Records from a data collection
++++
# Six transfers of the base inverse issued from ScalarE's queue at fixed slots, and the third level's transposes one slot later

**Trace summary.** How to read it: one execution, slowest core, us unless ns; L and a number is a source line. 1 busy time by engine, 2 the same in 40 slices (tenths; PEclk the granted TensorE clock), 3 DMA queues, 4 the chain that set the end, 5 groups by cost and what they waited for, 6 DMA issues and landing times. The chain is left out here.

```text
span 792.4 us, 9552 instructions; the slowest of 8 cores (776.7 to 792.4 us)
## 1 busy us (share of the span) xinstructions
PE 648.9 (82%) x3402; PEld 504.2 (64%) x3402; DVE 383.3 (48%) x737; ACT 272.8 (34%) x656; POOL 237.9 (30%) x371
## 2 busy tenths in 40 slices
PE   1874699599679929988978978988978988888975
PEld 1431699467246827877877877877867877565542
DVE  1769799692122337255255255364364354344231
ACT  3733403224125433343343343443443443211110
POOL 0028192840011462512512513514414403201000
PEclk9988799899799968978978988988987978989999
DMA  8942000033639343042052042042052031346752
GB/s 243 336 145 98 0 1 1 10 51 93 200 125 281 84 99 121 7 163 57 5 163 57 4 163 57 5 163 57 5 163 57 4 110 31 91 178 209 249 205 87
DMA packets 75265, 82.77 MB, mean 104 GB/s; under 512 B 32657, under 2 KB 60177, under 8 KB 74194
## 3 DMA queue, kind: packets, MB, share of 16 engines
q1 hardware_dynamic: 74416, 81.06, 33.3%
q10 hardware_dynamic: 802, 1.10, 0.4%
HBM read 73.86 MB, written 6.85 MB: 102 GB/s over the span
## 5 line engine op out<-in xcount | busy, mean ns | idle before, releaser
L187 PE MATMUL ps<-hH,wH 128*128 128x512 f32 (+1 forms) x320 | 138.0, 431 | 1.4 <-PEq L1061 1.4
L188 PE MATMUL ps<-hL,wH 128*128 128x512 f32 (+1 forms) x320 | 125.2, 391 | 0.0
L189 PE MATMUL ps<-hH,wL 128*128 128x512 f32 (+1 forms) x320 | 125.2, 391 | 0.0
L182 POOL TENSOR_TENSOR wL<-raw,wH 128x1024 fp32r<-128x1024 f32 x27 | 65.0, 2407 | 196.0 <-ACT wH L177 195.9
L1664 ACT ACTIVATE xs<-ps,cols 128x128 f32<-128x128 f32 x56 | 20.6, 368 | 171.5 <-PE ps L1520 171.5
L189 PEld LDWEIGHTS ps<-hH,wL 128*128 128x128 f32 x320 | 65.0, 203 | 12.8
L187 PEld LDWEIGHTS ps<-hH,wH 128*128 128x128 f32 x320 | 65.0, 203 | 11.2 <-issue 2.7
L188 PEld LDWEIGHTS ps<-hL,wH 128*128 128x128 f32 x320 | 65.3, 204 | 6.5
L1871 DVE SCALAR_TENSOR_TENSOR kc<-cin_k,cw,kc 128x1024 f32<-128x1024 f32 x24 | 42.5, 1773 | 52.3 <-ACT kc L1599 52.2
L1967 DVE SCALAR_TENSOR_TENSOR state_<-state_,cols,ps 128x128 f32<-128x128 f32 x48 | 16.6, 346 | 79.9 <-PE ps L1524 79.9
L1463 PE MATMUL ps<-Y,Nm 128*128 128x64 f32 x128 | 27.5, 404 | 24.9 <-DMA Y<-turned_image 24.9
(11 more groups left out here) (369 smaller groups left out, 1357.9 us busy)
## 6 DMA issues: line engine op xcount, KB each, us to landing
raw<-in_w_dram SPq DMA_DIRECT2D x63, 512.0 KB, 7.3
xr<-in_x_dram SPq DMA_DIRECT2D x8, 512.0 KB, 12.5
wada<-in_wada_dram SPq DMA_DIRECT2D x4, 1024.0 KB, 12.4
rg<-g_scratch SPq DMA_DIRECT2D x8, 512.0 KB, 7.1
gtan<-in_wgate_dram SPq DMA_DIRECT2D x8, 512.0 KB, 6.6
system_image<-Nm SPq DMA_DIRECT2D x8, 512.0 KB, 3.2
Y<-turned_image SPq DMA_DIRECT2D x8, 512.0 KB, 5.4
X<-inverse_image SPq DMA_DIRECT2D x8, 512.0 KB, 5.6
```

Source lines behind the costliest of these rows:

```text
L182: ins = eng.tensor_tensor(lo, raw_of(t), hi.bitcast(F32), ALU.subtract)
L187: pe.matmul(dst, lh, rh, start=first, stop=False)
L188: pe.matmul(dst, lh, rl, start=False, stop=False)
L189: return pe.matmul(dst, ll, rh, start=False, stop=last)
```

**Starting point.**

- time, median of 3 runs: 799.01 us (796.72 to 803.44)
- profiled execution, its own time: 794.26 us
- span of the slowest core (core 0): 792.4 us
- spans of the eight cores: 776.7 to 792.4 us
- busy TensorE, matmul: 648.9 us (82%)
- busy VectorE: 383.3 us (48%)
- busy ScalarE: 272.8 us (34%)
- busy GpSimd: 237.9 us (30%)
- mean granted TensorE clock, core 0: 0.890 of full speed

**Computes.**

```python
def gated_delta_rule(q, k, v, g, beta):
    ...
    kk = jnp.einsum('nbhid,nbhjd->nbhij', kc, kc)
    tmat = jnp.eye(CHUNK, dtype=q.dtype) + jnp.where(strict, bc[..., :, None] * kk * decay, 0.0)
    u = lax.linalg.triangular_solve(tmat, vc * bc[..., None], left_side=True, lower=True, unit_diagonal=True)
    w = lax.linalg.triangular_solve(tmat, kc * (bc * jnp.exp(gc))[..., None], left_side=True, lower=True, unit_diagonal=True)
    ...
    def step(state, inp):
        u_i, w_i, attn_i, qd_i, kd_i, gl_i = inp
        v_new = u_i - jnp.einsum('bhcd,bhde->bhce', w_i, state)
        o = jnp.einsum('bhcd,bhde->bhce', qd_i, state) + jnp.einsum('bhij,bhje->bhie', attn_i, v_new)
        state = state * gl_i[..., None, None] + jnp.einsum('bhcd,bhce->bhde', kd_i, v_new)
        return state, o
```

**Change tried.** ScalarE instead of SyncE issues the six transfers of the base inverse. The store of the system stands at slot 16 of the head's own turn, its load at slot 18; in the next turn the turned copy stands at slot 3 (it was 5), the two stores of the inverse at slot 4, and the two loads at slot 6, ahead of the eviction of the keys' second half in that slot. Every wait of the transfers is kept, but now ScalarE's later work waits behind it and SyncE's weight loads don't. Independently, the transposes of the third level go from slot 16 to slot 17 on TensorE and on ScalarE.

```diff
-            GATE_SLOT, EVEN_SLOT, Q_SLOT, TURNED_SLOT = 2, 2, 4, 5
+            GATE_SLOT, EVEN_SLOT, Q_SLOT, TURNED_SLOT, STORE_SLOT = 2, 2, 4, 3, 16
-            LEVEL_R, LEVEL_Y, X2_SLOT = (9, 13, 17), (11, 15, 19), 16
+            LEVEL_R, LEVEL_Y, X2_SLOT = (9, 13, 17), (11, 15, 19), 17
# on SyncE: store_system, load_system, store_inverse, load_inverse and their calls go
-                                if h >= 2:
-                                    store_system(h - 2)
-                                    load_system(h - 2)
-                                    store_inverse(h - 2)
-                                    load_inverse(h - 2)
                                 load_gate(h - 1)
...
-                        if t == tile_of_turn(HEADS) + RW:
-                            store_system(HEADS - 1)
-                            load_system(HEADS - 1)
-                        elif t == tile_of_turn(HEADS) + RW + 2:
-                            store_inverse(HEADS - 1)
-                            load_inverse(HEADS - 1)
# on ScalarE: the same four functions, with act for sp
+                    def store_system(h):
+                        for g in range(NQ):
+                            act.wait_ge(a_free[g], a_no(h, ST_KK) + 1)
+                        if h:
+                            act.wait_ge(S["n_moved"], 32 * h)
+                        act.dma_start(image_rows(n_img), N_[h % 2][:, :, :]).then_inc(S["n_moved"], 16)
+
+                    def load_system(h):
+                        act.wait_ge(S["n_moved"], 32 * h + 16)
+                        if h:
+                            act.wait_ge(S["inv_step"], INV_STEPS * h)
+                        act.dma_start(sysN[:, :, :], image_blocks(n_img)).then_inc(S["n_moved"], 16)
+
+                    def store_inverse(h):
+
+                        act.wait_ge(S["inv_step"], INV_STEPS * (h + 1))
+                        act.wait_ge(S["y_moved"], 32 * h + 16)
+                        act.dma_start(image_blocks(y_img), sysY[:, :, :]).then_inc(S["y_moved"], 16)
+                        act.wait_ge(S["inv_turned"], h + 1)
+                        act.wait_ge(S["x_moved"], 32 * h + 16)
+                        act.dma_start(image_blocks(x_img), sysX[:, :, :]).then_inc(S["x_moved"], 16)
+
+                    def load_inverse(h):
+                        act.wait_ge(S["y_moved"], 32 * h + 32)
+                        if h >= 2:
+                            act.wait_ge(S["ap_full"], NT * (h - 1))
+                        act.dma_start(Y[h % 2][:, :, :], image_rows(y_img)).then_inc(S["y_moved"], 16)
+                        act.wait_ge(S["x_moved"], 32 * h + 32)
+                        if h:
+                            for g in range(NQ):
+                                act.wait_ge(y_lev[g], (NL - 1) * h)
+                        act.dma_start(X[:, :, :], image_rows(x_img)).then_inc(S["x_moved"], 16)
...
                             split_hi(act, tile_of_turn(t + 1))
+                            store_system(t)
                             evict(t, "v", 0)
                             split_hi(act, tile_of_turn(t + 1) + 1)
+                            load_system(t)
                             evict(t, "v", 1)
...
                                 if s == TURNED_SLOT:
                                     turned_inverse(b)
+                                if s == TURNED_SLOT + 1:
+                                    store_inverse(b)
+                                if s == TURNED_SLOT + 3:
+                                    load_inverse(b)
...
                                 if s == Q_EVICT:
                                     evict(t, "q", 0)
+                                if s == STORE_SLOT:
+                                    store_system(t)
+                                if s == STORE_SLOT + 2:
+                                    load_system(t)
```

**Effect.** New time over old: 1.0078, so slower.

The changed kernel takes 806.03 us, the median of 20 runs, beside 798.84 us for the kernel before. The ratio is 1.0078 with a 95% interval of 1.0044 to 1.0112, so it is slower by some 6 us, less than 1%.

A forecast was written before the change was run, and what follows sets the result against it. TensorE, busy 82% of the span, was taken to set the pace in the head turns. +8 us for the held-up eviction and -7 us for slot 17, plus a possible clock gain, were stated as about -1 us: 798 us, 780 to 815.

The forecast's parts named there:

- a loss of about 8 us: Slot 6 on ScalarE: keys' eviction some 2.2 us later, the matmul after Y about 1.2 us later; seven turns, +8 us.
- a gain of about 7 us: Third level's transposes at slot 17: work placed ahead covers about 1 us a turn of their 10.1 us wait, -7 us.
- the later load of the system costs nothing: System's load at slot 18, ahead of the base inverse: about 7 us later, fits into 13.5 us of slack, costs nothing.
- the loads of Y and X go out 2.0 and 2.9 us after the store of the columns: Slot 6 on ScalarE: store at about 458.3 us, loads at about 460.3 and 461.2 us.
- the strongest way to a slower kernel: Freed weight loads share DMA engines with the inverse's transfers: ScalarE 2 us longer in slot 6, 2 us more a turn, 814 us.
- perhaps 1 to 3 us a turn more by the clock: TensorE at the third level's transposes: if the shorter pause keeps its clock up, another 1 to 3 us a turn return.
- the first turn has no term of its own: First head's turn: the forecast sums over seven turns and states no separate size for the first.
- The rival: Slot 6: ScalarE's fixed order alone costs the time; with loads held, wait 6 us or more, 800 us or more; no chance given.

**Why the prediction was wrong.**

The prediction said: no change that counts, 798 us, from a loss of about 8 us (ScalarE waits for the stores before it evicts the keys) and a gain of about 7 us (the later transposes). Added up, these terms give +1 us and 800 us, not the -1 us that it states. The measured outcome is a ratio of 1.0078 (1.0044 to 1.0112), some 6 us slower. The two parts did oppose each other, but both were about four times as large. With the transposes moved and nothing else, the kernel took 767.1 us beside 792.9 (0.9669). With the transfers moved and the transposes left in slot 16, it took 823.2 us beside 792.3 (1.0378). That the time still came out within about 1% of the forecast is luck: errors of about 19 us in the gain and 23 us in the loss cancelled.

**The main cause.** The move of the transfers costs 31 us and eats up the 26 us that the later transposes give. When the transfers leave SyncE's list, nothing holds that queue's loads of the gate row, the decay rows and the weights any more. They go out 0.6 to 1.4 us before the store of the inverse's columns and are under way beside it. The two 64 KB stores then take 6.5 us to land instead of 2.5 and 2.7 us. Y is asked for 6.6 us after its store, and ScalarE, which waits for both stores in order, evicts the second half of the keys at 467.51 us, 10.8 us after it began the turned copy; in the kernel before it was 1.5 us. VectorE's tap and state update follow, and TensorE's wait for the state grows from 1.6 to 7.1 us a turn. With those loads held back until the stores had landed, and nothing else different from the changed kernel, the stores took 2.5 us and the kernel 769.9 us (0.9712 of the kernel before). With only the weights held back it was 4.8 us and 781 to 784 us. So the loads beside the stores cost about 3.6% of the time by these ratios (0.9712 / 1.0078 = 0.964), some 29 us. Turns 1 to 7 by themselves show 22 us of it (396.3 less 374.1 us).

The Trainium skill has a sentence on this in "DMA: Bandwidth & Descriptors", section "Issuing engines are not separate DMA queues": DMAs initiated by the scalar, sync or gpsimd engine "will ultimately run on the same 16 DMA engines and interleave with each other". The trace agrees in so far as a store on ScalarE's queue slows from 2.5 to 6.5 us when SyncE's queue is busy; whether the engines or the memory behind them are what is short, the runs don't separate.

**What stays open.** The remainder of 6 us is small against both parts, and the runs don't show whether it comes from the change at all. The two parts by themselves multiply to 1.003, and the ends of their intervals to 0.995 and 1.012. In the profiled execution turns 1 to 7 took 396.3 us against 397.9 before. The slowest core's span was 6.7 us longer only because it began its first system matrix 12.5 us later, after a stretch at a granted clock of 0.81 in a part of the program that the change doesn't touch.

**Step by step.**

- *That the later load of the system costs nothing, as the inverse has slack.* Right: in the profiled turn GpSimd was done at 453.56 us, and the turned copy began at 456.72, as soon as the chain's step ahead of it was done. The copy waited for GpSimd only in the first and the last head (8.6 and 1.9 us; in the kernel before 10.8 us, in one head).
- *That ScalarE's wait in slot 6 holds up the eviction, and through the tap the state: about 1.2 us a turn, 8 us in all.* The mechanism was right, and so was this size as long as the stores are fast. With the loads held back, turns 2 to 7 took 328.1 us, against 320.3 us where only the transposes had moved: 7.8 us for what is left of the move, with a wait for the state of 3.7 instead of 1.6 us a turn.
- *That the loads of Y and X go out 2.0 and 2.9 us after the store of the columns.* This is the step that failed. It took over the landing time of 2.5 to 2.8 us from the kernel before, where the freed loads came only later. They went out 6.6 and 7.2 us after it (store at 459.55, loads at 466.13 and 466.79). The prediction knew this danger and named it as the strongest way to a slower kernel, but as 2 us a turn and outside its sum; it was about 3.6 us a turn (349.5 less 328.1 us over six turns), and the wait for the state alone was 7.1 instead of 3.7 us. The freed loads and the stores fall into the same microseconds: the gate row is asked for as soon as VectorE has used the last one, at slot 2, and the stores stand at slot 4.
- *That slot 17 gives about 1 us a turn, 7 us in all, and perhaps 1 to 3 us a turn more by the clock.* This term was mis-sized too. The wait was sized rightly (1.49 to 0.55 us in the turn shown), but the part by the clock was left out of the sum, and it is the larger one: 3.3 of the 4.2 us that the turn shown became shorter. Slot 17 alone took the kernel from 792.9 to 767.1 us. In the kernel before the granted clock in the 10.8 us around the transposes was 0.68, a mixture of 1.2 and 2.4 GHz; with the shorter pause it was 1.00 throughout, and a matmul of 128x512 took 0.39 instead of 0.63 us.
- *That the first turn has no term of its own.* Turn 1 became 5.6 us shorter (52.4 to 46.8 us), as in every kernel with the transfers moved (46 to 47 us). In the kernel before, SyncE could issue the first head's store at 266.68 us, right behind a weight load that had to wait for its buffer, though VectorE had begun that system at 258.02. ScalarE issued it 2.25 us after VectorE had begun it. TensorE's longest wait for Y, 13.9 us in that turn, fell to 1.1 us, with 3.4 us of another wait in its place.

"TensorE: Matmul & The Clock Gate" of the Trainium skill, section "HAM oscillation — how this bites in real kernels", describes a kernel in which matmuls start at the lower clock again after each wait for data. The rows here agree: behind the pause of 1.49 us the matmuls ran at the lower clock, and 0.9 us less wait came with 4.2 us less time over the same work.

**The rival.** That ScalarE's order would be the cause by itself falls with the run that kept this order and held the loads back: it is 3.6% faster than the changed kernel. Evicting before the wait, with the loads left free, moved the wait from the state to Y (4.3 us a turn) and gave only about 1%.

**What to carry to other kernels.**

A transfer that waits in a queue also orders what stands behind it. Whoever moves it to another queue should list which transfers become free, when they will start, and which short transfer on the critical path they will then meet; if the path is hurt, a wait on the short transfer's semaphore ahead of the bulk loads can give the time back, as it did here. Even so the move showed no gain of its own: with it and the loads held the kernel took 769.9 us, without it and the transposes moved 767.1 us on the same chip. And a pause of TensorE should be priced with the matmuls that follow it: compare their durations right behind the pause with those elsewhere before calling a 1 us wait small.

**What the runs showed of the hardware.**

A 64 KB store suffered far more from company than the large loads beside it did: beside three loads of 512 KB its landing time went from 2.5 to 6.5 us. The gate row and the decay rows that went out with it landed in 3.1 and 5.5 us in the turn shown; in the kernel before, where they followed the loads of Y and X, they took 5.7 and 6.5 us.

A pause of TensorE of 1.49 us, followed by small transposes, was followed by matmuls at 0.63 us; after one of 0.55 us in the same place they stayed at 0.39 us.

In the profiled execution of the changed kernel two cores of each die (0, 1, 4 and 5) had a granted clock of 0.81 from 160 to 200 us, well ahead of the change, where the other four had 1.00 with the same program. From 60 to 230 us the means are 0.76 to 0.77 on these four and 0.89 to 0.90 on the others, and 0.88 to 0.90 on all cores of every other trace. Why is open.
++++
### Your task
In the data above, which lines lie between the line with "- the later" and the line with "prediction was wrong.**", inclusive? Print those lines exactly and nothing else.

### Written solution
- the later load of the system costs nothing: System's load at slot 18, ahead of the base inverse: about 7 us later, fits into 13.5 us of slack, costs nothing.
- the loads of Y and X go out 2.0 and 2.9 us after the store of the columns: Slot 6 on ScalarE: store at about 458.3 us, loads at about 460.3 and 461.2 us.
- the strongest way to a slower kernel: Freed weight loads share DMA engines with the inverse's transfers: ScalarE 2 us longer in slot 6, 2 us more a turn, 814 us.
- perhaps 1 to 3 us a turn more by the clock: TensorE at the third level's transposes: if the shorter pause keeps its clock up, another 1 to 3 us a turn return.
- the first turn has no term of its own: First head's turn: the forecast sums over seven turns and states no separate size for the first.
- The rival: Slot 6: ScalarE's fixed order alone costs the time; with loads held, wait 6 us or more, 800 us or more; no chance given.

**Why the prediction was wrong.**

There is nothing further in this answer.